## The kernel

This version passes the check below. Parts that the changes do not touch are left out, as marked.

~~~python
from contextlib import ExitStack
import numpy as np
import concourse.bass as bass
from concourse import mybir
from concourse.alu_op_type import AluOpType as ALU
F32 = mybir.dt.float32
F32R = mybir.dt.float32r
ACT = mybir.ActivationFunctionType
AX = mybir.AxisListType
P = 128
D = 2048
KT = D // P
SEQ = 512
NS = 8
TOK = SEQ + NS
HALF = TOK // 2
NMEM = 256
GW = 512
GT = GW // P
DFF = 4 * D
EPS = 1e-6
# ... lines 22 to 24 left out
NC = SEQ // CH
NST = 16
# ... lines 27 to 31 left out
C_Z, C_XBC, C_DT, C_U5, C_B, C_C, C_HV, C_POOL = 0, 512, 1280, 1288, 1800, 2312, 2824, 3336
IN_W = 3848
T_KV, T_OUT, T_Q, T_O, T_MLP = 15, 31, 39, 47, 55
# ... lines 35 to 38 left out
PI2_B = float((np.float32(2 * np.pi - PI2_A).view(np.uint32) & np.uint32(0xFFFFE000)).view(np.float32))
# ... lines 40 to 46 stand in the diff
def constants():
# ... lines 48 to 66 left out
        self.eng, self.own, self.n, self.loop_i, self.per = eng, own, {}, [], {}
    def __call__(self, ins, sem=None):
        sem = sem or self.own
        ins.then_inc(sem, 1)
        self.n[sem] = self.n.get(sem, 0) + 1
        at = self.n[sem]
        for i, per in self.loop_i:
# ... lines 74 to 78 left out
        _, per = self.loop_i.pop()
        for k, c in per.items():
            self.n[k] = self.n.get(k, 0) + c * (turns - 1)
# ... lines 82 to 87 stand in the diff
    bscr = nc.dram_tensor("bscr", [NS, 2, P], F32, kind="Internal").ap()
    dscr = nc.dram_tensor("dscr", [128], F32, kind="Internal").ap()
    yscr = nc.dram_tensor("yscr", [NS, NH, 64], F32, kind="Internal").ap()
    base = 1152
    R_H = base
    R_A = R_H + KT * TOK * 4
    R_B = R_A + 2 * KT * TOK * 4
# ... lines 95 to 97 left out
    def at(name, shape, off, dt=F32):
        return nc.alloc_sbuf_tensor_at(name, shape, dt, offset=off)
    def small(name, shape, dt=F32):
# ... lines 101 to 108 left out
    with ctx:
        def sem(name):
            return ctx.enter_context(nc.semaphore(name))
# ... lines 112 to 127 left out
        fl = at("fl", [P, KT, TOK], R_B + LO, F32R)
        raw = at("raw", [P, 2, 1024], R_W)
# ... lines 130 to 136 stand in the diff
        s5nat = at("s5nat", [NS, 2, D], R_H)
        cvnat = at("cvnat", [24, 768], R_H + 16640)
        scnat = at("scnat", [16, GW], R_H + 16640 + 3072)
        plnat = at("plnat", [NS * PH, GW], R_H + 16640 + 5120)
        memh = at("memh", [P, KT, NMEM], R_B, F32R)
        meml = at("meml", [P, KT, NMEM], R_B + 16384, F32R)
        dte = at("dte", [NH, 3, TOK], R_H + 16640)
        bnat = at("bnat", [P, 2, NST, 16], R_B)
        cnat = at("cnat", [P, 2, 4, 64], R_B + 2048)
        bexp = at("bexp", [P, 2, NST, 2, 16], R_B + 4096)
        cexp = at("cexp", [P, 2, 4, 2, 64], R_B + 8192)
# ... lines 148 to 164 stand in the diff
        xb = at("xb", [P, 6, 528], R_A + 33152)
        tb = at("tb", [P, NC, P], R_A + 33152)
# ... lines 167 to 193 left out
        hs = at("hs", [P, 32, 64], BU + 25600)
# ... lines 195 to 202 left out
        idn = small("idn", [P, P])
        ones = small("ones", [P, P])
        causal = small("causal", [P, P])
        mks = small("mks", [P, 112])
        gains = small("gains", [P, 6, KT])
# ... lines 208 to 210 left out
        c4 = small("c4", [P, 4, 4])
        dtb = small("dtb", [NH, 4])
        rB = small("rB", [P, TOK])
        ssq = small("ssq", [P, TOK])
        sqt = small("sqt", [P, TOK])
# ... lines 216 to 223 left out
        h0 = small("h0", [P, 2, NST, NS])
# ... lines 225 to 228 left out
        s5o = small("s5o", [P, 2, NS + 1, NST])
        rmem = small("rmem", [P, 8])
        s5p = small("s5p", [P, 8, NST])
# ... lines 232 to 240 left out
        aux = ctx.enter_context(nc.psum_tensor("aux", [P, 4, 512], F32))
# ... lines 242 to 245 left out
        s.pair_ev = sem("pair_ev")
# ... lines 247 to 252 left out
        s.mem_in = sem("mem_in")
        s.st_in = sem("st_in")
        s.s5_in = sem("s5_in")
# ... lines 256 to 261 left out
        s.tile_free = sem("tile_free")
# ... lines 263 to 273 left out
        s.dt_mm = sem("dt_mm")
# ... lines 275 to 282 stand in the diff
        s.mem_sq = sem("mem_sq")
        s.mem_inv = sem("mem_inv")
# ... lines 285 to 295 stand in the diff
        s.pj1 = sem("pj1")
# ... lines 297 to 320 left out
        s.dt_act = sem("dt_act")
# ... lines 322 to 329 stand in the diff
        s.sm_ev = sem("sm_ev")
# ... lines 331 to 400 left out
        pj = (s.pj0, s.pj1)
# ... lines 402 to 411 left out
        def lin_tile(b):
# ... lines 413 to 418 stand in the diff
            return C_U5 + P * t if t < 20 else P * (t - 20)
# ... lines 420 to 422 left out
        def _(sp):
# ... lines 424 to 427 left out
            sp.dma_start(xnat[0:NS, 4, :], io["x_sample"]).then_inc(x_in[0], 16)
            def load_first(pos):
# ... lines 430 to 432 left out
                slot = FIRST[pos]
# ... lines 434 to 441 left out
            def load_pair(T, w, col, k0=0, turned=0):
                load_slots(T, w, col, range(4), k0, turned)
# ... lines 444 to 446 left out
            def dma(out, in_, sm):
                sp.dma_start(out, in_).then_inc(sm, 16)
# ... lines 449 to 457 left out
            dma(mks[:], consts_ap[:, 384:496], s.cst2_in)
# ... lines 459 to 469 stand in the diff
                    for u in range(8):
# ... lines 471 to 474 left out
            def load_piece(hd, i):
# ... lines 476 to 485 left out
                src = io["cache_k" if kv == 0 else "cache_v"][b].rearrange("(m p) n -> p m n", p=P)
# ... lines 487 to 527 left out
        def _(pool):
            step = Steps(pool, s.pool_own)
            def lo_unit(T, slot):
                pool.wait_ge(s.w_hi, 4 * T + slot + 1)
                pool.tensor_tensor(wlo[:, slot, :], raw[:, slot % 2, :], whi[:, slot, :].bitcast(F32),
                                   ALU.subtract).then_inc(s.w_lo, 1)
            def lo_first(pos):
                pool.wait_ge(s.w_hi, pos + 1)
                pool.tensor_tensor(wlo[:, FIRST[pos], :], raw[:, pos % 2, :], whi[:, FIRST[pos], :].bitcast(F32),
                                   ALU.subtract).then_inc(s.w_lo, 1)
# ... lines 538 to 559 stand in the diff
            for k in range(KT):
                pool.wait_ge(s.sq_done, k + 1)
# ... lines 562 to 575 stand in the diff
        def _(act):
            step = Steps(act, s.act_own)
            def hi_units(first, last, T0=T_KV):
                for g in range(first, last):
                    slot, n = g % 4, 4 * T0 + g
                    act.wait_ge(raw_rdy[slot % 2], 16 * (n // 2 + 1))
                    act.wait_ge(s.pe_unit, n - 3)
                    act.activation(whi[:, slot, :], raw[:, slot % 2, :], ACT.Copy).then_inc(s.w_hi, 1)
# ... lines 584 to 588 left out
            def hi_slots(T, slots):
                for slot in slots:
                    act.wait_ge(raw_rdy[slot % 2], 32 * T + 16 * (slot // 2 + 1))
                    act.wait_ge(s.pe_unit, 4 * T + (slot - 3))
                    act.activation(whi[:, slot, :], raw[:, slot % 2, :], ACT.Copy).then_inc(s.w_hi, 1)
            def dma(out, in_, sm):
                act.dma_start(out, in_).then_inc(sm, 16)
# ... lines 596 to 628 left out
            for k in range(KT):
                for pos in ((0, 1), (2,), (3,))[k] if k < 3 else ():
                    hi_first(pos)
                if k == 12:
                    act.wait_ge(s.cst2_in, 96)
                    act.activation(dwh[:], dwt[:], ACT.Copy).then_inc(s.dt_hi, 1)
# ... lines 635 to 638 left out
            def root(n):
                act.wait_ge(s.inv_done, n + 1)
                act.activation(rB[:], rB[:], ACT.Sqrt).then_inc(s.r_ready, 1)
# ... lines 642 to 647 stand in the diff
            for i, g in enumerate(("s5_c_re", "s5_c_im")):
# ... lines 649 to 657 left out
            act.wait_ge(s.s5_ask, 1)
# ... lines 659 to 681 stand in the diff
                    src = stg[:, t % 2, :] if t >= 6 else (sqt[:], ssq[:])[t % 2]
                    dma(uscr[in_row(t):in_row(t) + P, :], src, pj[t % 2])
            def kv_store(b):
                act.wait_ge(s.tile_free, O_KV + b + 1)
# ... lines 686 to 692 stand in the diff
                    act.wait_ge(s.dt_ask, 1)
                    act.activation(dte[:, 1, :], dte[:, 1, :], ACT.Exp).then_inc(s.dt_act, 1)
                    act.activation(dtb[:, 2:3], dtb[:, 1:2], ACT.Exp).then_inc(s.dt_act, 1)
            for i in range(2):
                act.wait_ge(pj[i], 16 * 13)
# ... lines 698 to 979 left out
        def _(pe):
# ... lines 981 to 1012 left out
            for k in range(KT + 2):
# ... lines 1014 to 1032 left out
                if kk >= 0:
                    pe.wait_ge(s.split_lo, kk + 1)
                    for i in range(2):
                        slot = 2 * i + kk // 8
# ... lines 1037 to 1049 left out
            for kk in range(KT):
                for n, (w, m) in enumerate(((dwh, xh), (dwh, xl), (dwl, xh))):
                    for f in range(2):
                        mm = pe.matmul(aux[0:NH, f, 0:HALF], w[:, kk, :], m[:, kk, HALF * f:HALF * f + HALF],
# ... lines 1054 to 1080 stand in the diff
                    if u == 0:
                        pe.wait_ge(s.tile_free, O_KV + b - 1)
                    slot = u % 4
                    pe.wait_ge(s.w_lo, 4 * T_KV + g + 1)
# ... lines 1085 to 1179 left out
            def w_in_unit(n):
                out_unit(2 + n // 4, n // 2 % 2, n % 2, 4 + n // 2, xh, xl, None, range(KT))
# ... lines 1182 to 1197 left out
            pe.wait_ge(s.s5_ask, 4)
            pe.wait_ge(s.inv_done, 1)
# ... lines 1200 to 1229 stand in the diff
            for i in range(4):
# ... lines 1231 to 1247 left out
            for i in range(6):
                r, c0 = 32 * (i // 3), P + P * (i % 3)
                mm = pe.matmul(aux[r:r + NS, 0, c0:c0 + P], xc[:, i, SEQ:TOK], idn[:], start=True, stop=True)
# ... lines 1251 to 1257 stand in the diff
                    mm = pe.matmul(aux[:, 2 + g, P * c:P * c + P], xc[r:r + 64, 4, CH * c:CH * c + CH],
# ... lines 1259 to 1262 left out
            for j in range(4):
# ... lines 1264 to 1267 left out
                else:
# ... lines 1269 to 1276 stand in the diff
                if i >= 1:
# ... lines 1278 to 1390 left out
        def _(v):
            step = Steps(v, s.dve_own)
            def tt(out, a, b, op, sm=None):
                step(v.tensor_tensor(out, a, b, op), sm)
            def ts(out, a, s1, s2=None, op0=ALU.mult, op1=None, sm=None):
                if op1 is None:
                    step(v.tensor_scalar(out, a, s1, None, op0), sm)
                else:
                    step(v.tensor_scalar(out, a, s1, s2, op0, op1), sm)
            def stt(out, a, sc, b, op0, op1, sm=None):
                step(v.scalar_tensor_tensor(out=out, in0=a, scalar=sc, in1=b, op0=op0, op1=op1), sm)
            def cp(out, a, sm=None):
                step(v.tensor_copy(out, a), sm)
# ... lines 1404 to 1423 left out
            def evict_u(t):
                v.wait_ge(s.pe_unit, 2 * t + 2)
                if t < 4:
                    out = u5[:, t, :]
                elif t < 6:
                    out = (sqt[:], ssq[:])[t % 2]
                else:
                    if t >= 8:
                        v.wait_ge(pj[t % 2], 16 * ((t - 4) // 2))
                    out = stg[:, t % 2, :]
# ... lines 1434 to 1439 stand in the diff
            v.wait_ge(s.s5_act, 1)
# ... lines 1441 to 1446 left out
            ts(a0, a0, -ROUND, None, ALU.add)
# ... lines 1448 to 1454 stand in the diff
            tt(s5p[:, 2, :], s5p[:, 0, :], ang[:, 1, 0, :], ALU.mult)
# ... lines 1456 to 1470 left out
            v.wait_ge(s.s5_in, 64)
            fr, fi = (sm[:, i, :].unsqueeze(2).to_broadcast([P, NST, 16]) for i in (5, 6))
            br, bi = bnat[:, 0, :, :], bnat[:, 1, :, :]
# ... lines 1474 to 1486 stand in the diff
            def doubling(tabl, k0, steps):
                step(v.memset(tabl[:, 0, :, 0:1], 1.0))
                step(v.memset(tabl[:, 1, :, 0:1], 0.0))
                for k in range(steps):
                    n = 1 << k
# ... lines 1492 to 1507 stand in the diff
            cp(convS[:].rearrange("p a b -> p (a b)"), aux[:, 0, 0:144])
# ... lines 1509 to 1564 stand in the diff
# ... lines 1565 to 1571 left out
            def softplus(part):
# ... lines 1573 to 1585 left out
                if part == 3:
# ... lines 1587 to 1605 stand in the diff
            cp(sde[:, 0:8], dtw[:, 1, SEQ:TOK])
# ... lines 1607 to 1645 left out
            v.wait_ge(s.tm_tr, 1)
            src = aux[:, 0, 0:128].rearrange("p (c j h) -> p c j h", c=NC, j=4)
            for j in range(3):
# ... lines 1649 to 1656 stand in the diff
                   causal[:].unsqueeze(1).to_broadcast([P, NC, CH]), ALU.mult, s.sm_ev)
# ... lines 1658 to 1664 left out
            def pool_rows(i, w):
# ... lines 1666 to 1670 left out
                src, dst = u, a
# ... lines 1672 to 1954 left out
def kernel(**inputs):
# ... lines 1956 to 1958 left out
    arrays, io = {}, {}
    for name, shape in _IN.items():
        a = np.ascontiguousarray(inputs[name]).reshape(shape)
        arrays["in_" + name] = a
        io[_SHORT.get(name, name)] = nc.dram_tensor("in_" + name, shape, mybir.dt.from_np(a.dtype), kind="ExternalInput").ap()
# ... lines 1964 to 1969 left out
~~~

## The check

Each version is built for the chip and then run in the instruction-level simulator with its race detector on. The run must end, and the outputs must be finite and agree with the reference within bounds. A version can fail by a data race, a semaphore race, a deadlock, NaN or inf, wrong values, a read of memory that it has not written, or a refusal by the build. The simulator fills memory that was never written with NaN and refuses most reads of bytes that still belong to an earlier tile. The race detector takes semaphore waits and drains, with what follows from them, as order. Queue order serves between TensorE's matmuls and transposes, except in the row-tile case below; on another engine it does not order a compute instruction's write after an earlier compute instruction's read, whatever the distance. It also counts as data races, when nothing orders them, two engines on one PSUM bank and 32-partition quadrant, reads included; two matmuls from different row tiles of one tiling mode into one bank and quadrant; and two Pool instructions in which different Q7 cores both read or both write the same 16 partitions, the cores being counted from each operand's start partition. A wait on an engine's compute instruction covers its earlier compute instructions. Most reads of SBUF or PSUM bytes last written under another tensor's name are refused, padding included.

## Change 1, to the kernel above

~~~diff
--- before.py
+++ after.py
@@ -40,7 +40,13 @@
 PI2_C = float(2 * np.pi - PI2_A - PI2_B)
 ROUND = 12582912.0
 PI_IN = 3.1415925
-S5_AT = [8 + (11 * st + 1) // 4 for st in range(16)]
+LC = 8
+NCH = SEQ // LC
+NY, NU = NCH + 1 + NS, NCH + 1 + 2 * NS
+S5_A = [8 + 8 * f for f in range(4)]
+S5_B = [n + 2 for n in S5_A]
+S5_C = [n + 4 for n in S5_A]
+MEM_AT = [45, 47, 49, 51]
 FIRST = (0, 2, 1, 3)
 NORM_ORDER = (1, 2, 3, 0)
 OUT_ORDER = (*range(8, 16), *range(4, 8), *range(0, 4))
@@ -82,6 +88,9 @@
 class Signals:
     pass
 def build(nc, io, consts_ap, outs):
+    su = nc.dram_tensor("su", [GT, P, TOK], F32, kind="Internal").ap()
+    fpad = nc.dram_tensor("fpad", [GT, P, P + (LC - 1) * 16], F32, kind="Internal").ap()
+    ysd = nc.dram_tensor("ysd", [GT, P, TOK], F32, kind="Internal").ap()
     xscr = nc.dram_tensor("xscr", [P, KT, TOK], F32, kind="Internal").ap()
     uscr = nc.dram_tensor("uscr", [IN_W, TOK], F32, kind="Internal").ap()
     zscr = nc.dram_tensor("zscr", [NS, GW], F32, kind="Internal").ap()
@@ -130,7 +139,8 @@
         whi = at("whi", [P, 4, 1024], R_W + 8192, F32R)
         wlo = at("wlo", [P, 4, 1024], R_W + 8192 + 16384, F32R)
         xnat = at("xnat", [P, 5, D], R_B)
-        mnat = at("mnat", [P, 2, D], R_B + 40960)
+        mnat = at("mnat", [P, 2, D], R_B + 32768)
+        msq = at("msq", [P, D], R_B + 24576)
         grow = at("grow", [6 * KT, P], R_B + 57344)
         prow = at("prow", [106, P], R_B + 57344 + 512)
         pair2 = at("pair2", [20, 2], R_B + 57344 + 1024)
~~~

#####

Within the records, tally every line that contains the word "items". Only the resulting number should be given.

2